• **Stored dataset items**:
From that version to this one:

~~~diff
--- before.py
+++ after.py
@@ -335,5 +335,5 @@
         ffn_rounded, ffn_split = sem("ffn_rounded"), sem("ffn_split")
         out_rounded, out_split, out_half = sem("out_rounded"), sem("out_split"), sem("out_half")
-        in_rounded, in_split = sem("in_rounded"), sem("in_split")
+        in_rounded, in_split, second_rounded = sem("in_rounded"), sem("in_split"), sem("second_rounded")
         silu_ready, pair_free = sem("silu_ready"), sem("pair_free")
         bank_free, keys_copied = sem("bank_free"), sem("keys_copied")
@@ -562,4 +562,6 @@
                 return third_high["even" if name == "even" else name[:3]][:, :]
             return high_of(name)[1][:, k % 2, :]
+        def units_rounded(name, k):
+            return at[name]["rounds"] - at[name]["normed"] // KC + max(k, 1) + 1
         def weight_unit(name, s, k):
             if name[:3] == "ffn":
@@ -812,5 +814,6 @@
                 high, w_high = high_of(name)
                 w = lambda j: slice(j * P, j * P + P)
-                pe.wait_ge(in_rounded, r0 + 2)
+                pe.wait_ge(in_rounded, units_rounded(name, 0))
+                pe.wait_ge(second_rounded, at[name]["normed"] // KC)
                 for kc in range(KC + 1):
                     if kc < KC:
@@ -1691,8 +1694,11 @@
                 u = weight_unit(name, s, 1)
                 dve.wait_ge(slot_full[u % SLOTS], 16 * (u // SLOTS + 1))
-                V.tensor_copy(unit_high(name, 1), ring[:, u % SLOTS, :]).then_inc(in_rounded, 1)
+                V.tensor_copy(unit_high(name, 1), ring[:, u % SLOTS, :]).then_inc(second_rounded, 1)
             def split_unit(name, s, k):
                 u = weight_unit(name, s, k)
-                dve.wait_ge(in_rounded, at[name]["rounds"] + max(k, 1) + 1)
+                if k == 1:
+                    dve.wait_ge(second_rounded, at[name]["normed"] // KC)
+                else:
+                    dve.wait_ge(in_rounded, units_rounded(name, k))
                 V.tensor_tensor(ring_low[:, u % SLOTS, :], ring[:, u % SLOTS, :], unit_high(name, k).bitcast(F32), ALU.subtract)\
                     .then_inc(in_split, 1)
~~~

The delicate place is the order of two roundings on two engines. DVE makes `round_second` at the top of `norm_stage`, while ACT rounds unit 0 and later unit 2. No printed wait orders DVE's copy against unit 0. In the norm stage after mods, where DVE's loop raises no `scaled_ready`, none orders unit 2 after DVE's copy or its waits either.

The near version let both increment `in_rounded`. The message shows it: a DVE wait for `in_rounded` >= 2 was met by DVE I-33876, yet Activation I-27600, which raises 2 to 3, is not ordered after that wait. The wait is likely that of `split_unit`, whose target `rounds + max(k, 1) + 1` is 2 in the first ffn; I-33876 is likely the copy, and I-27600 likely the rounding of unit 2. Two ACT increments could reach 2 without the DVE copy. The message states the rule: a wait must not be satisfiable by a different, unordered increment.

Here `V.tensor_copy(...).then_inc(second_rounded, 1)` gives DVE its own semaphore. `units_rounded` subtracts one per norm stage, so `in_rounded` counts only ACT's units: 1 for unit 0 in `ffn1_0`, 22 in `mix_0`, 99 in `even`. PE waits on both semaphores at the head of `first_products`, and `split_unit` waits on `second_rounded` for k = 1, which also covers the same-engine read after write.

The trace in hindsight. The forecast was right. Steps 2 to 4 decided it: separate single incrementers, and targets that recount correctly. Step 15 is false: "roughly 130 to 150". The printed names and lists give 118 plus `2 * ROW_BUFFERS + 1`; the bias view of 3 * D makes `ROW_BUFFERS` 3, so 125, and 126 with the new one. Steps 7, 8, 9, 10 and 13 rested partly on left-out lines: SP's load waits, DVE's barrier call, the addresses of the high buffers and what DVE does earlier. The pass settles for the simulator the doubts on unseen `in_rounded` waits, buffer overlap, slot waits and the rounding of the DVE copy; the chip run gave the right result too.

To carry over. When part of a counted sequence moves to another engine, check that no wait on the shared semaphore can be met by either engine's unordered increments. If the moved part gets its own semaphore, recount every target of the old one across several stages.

• **Task**:
Every line above that holds the string "else" should be copied out.

• **Result below**:
                 return third_high["even" if name == "even" else name[:3]][:, :]
+                else:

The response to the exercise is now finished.